__Exercise details__: Identify each line below that contains the word "sends", and copy it out.

-*-*-

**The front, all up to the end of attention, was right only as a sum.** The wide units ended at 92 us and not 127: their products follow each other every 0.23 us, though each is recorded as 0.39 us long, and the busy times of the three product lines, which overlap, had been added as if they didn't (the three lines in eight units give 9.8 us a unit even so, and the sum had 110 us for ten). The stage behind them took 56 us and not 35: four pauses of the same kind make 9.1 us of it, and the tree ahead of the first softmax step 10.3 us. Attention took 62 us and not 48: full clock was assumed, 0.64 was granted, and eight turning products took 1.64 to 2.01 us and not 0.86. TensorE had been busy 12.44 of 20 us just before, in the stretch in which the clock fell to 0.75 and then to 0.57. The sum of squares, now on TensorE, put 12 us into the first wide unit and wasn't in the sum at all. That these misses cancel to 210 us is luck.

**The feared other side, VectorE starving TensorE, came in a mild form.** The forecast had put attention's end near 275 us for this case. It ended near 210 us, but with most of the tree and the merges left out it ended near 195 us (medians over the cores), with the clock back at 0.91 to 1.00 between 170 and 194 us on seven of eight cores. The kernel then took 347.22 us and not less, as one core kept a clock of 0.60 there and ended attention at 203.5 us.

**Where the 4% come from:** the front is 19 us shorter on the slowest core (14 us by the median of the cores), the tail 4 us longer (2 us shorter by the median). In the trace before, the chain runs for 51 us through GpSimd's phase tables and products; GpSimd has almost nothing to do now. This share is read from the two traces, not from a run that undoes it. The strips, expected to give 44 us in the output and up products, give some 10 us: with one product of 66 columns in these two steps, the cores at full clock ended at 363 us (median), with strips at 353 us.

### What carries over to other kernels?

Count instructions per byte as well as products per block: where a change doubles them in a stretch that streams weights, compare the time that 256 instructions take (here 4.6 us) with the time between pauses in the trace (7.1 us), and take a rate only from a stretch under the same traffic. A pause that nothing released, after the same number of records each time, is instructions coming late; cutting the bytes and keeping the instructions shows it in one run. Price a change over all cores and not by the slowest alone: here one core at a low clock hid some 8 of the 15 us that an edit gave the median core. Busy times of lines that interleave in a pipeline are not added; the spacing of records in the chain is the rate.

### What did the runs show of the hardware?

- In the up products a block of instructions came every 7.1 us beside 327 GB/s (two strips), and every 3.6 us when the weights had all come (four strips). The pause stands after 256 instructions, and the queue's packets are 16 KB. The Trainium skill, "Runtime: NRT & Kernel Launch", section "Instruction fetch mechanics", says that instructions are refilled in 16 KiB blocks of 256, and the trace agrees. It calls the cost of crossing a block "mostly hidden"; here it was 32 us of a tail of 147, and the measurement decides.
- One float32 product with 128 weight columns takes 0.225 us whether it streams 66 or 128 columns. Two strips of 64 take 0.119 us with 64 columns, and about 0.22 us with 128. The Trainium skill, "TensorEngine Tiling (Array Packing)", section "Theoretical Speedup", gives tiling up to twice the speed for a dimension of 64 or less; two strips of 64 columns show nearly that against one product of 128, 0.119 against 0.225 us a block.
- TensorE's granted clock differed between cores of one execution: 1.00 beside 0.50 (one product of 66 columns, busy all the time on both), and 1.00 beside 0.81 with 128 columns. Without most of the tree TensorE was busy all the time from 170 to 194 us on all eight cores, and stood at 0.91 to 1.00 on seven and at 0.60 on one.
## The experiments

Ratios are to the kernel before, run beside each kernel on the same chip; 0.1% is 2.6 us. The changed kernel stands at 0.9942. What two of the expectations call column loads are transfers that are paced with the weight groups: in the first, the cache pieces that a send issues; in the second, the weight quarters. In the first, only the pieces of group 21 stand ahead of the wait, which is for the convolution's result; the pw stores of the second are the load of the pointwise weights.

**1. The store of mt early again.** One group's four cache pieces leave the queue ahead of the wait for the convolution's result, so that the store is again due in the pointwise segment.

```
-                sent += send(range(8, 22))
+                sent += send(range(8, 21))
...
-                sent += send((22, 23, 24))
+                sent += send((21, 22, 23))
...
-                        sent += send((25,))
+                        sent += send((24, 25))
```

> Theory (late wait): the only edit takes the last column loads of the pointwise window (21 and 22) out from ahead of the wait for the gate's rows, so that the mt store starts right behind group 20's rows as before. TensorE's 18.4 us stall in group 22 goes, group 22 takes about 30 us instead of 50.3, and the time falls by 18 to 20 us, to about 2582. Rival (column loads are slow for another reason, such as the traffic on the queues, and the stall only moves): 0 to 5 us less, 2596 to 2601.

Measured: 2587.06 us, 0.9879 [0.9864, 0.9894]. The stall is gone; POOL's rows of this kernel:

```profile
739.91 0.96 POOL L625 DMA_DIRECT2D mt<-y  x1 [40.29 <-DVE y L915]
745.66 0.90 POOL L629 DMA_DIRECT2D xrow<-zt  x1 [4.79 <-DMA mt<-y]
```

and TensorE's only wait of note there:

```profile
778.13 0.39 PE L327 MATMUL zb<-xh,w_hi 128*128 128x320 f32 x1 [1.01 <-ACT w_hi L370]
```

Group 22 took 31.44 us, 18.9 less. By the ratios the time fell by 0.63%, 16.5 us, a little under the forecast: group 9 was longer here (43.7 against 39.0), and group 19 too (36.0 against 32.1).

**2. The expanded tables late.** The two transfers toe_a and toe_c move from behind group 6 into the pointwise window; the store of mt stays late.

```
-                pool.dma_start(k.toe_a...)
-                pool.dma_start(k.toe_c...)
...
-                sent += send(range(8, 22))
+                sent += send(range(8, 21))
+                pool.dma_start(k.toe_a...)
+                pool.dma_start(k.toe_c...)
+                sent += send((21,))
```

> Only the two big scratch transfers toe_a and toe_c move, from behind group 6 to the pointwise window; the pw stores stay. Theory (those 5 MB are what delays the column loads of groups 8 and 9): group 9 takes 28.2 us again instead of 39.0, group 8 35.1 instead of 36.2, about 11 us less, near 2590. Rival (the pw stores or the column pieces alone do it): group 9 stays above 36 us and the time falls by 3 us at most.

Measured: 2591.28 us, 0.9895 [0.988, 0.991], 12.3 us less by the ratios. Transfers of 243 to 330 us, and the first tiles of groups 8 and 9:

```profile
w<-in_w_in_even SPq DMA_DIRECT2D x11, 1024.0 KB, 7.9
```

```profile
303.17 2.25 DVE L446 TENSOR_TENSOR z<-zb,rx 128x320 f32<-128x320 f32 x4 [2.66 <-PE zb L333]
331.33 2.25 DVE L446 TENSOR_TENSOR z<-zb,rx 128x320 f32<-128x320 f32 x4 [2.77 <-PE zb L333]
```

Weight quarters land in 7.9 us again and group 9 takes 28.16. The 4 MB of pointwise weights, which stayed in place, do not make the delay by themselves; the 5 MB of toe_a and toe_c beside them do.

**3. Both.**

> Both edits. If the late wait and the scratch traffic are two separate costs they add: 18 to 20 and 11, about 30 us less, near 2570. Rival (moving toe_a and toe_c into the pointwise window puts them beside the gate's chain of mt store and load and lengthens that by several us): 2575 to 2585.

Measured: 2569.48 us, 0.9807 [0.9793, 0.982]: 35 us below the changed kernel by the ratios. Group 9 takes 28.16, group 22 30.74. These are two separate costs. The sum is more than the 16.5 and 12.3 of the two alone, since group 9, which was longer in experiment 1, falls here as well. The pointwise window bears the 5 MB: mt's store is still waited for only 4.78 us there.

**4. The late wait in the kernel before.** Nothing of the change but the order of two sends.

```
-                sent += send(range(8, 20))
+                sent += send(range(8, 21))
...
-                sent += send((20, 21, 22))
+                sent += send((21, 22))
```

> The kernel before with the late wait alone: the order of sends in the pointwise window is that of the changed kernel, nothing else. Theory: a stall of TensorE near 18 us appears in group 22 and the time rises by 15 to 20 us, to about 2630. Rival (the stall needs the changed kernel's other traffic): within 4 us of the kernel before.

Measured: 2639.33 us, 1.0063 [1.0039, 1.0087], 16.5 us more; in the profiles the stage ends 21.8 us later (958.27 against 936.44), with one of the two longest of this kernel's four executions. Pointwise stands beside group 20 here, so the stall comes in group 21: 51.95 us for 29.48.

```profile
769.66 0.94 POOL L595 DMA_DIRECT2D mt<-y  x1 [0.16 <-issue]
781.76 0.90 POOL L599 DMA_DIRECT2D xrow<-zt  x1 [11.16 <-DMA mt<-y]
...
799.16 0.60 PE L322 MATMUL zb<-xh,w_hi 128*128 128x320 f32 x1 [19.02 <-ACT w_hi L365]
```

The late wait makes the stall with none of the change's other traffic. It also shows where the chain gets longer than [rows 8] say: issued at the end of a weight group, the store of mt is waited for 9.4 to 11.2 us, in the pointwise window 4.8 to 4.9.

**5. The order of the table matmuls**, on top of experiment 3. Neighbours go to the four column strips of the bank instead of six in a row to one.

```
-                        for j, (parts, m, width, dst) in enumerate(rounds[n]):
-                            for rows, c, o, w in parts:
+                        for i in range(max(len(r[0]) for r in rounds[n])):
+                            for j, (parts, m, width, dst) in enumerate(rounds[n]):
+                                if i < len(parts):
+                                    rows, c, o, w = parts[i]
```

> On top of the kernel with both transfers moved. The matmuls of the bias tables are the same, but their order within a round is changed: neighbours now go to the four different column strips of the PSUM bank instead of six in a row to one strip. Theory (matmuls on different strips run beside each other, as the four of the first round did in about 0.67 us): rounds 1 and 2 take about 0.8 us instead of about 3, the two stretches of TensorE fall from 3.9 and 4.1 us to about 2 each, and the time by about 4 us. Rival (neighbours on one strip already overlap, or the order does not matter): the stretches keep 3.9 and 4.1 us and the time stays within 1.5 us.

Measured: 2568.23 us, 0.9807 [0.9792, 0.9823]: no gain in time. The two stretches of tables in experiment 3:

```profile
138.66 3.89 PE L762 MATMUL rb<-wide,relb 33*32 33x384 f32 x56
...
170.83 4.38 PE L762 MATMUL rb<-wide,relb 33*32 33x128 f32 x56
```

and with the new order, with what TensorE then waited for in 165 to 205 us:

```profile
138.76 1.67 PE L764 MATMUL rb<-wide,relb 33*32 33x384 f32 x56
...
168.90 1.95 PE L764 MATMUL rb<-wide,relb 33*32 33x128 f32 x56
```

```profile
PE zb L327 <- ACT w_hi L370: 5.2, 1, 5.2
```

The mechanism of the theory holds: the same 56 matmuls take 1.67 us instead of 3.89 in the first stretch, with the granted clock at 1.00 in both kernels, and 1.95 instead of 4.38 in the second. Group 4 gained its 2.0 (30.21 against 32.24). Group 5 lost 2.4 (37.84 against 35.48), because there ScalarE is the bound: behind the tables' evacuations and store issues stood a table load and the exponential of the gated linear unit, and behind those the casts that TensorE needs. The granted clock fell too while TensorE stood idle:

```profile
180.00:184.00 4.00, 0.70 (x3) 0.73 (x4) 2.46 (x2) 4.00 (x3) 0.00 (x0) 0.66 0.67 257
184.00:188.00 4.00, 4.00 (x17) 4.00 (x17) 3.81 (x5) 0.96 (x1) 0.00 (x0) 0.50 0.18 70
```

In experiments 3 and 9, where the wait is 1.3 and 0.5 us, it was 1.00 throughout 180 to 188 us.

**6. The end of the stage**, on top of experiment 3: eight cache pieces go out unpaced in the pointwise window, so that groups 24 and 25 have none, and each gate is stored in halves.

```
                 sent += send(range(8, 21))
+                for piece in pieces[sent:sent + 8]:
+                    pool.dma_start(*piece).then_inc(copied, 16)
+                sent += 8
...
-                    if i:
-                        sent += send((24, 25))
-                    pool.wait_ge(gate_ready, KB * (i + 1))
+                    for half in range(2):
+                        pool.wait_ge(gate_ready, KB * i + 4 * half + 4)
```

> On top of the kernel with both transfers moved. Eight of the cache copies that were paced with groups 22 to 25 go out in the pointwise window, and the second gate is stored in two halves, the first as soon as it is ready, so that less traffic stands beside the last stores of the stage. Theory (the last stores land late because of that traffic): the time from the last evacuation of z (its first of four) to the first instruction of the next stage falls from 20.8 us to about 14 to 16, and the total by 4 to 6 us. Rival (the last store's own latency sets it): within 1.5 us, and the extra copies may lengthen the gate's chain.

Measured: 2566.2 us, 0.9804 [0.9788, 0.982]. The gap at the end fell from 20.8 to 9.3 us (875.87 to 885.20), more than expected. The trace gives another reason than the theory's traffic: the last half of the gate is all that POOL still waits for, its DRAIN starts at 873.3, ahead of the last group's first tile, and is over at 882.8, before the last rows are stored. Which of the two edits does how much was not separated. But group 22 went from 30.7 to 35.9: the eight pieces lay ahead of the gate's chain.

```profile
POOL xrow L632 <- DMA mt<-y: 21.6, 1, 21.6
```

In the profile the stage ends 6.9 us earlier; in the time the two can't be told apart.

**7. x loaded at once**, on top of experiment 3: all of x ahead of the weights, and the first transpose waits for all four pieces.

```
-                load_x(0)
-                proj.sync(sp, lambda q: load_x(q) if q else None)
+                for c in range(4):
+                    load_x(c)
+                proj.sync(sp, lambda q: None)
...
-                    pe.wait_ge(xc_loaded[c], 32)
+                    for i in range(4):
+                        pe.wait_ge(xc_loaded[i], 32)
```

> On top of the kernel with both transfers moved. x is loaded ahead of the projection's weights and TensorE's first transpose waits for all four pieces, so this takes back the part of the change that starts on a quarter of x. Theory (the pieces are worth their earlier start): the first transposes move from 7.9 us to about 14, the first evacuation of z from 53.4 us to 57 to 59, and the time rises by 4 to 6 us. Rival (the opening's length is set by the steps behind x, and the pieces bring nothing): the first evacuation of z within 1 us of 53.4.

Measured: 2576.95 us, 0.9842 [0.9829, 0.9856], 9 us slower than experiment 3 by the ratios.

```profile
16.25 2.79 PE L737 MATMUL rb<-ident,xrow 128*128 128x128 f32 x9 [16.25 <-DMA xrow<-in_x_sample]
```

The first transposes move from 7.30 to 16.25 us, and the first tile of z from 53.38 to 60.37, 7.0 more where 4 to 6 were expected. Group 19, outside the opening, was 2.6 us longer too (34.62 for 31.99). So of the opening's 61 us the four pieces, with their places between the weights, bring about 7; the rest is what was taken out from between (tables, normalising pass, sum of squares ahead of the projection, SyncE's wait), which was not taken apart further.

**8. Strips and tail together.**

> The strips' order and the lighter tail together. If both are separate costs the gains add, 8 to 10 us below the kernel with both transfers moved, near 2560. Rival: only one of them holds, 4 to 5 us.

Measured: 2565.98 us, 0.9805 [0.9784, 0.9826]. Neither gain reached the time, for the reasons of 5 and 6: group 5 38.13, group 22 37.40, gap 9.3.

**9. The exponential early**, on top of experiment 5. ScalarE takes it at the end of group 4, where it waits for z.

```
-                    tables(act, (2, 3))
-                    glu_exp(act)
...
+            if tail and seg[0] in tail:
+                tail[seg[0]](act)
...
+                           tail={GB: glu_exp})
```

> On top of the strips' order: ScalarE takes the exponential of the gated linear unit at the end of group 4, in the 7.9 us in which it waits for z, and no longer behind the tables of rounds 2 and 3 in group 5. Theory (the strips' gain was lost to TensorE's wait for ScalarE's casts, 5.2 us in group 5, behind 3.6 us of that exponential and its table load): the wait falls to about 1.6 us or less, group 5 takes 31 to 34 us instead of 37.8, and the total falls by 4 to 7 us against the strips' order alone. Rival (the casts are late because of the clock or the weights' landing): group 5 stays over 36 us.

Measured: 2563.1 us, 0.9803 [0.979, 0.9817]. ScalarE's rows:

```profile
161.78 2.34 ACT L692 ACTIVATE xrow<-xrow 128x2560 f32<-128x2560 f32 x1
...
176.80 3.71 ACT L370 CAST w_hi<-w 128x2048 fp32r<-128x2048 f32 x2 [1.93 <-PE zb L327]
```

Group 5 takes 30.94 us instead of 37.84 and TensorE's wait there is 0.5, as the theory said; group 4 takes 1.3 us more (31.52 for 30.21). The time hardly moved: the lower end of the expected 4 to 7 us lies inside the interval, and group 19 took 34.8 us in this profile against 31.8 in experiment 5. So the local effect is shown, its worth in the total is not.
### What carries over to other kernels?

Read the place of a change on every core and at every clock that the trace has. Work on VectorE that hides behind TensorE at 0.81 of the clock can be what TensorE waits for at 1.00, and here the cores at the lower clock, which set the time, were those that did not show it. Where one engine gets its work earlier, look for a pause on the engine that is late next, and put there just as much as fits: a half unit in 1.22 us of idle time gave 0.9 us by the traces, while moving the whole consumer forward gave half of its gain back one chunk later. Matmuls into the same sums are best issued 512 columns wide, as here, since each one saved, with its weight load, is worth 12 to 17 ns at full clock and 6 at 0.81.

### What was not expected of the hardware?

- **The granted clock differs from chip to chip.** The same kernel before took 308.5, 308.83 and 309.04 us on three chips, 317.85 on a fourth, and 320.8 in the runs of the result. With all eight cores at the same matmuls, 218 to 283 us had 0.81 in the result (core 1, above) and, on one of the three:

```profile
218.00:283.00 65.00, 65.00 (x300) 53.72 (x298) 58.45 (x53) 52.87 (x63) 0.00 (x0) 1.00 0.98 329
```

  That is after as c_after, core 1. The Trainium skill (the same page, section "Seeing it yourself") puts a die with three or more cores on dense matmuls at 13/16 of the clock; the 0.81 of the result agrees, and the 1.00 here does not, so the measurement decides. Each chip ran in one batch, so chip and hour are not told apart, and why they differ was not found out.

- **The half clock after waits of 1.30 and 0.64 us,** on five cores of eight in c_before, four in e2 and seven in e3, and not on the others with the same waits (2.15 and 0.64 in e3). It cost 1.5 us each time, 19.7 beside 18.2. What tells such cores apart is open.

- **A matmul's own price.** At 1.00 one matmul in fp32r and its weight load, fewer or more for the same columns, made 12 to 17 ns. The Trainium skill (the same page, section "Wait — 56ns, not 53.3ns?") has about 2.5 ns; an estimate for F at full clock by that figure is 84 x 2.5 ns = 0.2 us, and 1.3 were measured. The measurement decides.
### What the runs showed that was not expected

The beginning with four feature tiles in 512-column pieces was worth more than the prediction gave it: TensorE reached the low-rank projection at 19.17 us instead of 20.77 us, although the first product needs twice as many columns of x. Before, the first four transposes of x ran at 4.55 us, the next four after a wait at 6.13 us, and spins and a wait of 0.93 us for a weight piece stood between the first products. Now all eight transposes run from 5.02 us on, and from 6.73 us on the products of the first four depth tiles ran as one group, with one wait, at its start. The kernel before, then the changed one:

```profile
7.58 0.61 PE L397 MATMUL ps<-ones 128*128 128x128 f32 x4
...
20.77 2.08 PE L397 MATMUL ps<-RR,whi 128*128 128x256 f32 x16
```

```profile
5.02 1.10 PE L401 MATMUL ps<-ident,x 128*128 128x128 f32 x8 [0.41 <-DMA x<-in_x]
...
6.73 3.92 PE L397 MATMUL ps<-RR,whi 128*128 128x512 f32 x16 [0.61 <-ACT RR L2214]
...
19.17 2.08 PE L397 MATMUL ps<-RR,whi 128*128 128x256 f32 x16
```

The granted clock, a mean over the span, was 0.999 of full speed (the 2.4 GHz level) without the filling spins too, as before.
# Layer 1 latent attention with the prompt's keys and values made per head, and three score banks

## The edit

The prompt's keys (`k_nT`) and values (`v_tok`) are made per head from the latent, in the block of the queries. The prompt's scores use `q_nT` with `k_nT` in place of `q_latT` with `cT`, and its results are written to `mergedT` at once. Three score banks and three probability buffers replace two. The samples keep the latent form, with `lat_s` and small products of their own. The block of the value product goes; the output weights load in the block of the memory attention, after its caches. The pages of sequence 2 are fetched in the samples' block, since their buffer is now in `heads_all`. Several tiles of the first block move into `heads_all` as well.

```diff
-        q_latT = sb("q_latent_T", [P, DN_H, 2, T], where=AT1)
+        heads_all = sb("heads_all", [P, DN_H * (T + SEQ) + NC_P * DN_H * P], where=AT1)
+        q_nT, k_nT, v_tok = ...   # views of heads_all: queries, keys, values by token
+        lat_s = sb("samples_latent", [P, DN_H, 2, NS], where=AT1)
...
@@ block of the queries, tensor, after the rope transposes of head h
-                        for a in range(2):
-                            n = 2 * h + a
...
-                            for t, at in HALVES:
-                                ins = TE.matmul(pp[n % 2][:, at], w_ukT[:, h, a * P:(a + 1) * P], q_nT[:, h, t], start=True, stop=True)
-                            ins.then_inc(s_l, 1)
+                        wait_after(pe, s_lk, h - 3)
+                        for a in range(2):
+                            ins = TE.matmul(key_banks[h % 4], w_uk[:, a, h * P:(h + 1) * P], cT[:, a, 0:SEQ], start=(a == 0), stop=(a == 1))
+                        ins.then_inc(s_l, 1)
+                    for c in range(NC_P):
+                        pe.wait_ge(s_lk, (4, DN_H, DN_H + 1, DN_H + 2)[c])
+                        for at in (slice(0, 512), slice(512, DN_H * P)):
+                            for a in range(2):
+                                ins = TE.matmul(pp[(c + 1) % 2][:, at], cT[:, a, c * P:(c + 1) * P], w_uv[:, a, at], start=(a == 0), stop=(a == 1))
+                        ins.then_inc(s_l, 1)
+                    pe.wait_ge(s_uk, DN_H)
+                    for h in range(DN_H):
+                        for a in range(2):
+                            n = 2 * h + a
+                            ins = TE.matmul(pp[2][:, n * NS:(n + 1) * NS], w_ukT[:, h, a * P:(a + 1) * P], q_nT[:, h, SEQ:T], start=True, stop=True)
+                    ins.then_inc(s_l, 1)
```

-*-*-

__Solution to the problem__:
**4. The late wait in the kernel before.** Nothing of the change but the order of two sends.
> The kernel before with the late wait alone: the order of sends in the pointwise window is that of the changed kernel, nothing else. Theory: a stall of TensorE near 18 us appears in group 22 and the time rises by 15 to 20 us, to about 2630. Rival (the stall needs the changed kernel's other traffic): within 4 us of the kernel before.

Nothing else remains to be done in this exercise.